(Given data):
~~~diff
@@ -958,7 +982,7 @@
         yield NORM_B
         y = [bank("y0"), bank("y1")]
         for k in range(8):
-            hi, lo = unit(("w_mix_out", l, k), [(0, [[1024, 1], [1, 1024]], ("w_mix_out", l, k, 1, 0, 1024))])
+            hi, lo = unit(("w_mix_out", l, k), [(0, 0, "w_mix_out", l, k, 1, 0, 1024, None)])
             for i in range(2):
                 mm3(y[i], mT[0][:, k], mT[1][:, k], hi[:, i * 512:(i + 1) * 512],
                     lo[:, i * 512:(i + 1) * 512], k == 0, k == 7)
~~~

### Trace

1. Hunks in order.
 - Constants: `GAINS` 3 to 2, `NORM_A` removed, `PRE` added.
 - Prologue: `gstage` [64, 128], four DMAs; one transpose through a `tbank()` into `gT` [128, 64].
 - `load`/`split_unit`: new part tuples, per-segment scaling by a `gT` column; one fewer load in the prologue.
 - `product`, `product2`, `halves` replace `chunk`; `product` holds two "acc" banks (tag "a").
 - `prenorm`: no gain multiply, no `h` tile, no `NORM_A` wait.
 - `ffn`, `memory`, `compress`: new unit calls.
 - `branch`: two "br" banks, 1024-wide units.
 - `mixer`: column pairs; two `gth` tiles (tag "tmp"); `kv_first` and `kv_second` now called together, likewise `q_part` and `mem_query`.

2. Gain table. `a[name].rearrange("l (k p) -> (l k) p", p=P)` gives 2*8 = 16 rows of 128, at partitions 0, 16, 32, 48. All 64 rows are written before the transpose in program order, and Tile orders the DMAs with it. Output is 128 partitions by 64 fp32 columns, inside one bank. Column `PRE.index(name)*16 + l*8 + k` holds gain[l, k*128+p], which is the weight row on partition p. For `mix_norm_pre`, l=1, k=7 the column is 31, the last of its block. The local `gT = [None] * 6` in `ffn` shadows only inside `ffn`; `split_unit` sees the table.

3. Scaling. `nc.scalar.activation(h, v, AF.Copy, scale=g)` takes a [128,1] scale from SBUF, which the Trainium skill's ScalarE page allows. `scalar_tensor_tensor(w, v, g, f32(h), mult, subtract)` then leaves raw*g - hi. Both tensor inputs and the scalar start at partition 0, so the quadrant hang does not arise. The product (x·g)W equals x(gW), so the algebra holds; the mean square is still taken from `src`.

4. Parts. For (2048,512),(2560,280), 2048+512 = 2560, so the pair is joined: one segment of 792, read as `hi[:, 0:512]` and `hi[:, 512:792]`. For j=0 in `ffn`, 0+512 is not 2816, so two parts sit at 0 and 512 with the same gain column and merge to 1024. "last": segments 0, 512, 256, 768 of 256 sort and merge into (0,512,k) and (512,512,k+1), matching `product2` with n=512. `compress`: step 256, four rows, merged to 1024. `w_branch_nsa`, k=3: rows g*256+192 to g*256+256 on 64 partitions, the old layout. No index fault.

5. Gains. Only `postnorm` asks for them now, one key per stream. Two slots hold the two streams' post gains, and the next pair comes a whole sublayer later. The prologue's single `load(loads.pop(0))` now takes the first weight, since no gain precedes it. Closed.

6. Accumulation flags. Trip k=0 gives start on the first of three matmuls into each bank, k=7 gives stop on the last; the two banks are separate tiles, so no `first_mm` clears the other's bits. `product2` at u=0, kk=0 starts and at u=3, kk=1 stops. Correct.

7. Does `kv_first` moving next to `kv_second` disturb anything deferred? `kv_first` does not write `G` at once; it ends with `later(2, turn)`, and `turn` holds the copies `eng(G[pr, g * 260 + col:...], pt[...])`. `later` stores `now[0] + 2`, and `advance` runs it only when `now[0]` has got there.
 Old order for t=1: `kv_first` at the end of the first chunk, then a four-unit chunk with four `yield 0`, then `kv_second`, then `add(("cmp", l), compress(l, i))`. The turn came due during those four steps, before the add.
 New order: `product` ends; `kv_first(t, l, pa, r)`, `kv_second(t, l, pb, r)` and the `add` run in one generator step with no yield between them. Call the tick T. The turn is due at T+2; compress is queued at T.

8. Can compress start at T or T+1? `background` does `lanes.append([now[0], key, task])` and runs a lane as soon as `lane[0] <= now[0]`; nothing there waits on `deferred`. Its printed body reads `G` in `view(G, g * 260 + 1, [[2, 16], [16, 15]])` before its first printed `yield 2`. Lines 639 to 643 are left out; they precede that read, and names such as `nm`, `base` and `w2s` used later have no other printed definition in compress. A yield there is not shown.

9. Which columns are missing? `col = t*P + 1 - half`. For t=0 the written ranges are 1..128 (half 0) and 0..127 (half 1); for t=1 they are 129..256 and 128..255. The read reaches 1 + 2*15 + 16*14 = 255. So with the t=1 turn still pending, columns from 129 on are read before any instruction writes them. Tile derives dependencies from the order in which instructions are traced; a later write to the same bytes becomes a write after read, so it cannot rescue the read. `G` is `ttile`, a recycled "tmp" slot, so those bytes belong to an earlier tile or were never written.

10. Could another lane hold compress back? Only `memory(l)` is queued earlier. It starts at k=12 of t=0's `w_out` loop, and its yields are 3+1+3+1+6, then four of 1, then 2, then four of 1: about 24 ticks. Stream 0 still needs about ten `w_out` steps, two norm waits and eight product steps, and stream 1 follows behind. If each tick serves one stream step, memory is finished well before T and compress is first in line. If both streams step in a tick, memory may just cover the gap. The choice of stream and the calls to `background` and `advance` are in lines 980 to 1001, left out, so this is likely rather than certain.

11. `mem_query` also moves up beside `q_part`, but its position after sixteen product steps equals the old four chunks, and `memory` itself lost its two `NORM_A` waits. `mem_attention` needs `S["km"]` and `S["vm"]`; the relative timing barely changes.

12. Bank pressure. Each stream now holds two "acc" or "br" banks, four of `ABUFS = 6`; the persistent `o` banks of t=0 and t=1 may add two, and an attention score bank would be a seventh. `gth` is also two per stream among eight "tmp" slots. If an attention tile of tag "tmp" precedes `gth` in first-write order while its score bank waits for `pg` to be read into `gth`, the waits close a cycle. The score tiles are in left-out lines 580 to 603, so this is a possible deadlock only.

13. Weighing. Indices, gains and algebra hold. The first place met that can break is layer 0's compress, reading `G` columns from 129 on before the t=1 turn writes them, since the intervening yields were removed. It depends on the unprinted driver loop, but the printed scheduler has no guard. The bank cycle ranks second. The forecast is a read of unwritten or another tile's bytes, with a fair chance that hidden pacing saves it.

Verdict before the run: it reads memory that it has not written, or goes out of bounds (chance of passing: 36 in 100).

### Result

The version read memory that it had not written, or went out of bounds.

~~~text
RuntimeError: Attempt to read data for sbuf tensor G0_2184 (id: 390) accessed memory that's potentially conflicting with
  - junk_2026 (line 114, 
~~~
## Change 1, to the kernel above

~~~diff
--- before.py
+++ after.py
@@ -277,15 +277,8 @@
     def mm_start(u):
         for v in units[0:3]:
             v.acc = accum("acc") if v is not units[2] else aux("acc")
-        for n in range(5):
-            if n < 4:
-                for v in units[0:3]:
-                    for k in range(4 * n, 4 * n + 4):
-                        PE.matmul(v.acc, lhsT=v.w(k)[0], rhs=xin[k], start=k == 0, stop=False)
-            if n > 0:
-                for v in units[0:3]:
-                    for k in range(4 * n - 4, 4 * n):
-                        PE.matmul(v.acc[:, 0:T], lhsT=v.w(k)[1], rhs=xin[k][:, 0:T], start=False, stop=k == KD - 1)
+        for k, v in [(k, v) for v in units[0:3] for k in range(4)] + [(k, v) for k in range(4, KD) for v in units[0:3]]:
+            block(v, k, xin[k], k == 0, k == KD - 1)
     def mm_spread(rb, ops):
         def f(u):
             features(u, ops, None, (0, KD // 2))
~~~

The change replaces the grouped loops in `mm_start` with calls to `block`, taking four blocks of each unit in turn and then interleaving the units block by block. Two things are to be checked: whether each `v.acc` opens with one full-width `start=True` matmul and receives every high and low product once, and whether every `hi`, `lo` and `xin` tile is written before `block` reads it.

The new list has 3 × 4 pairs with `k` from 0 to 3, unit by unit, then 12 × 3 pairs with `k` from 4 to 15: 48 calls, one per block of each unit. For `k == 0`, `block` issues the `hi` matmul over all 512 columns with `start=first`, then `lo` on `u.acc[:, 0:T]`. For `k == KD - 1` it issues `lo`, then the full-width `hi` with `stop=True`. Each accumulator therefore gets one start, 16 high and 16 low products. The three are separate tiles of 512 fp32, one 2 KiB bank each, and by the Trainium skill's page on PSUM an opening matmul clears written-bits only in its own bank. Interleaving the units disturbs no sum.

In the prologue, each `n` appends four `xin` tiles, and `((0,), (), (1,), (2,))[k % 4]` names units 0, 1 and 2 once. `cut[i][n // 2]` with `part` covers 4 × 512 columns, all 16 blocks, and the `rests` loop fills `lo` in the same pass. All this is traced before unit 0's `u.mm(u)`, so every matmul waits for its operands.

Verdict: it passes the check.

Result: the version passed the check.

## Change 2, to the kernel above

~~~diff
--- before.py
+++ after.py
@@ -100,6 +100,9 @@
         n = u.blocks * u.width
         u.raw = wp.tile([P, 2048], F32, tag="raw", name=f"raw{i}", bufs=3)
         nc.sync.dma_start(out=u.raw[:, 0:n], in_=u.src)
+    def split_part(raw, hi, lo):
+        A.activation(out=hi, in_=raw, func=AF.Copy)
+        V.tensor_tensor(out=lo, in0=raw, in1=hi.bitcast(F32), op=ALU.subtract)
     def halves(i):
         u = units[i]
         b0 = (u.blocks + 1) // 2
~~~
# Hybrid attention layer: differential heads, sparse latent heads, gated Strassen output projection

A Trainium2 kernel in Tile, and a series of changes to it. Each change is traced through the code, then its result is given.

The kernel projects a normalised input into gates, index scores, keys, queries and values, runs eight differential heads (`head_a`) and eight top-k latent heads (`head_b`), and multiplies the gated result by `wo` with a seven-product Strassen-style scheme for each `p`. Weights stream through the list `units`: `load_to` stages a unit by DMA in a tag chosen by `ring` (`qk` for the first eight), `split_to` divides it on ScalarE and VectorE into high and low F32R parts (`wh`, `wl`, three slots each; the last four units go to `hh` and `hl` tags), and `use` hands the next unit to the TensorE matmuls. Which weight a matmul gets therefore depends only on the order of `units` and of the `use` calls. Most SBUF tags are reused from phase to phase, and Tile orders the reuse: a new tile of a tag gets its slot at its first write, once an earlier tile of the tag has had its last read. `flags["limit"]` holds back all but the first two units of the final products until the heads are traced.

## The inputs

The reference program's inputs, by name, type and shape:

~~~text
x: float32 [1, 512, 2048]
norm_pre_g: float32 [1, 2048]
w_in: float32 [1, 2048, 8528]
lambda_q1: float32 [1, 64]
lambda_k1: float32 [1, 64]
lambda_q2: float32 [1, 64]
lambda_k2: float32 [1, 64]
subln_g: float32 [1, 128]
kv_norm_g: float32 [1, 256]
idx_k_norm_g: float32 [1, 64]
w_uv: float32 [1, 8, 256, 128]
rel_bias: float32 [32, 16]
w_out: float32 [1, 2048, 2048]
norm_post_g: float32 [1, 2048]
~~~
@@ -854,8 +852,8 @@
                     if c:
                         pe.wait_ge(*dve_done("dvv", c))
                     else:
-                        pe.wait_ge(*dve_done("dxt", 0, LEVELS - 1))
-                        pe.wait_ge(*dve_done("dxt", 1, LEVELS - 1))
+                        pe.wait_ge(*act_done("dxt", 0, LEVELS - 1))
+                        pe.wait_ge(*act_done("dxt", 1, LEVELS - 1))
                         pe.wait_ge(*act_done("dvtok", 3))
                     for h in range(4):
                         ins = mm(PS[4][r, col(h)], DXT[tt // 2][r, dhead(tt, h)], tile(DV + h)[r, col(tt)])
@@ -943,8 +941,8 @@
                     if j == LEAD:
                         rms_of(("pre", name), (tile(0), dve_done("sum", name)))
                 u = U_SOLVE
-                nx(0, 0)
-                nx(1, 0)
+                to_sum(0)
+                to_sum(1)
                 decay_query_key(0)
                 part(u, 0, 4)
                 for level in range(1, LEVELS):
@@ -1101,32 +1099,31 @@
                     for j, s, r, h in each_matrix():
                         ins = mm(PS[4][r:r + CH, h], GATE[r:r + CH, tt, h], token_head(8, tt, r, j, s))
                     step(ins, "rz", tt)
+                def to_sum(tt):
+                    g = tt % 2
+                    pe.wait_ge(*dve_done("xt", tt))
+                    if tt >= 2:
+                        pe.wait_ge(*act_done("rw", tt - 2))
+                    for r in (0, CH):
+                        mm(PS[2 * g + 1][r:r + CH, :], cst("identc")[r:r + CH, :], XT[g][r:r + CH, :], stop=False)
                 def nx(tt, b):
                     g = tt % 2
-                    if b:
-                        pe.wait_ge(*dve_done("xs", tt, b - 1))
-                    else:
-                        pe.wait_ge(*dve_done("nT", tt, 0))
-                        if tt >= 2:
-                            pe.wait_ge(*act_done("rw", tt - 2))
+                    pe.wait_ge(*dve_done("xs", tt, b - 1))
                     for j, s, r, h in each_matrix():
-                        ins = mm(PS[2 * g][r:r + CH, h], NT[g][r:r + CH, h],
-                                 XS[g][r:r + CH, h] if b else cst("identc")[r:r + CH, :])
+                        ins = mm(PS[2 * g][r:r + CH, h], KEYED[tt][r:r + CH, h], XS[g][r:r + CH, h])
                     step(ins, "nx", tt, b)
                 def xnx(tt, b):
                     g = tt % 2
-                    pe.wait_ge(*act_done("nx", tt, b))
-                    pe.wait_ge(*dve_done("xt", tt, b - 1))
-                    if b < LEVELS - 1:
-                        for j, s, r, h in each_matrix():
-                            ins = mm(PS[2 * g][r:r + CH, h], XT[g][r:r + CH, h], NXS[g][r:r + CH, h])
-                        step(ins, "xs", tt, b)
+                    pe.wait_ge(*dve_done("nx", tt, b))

(Exercise brief):
Taking the material above, extract exactly and only the lines from the line with "5. Gains. Only" to the line with "9. Which columns", inclusive of both.

(Task answer):
5. Gains. Only `postnorm` asks for them now, one key per stream. Two slots hold the two streams' post gains, and the next pair comes a whole sublayer later. The prologue's single `load(loads.pop(0))` now takes the first weight, since no gain precedes it. Closed.

6. Accumulation flags. Trip k=0 gives start on the first of three matmuls into each bank, k=7 gives stop on the last; the two banks are separate tiles, so no `first_mm` clears the other's bits. `product2` at u=0, kk=0 starts and at u=3, kk=1 stops. Correct.

7. Does `kv_first` moving next to `kv_second` disturb anything deferred? `kv_first` does not write `G` at once; it ends with `later(2, turn)`, and `turn` holds the copies `eng(G[pr, g * 260 + col:...], pt[...])`. `later` stores `now[0] + 2`, and `advance` runs it only when `now[0]` has got there.
 Old order for t=1: `kv_first` at the end of the first chunk, then a four-unit chunk with four `yield 0`, then `kv_second`, then `add(("cmp", l), compress(l, i))`. The turn came due during those four steps, before the add.
 New order: `product` ends; `kv_first(t, l, pa, r)`, `kv_second(t, l, pb, r)` and the `add` run in one generator step with no yield between them. Call the tick T. The turn is due at T+2; compress is queued at T.

8. Can compress start at T or T+1? `background` does `lanes.append([now[0], key, task])` and runs a lane as soon as `lane[0] <= now[0]`; nothing there waits on `deferred`. Its printed body reads `G` in `view(G, g * 260 + 1, [[2, 16], [16, 15]])` before its first printed `yield 2`. Lines 639 to 643 are left out; they precede that read, and names such as `nm`, `base` and `w2s` used later have no other printed definition in compress. A yield there is not shown.

9. Which columns are missing? `col = t*P + 1 - half`. For t=0 the written ranges are 1..128 (half 0) and 0..127 (half 1); for t=1 they are 129..256 and 128..255. The read reaches 1 + 2*15 + 16*14 = 255. So with the t=1 turn still pending, columns from 129 on are read before any instruction writes them. Tile derives dependencies from the order in which instructions are traced; a later write to the same bytes becomes a write after read, so it cannot rescue the read. `G` is `ttile`, a recycled "tmp" slot, so those bytes belong to an earlier tile or were never written.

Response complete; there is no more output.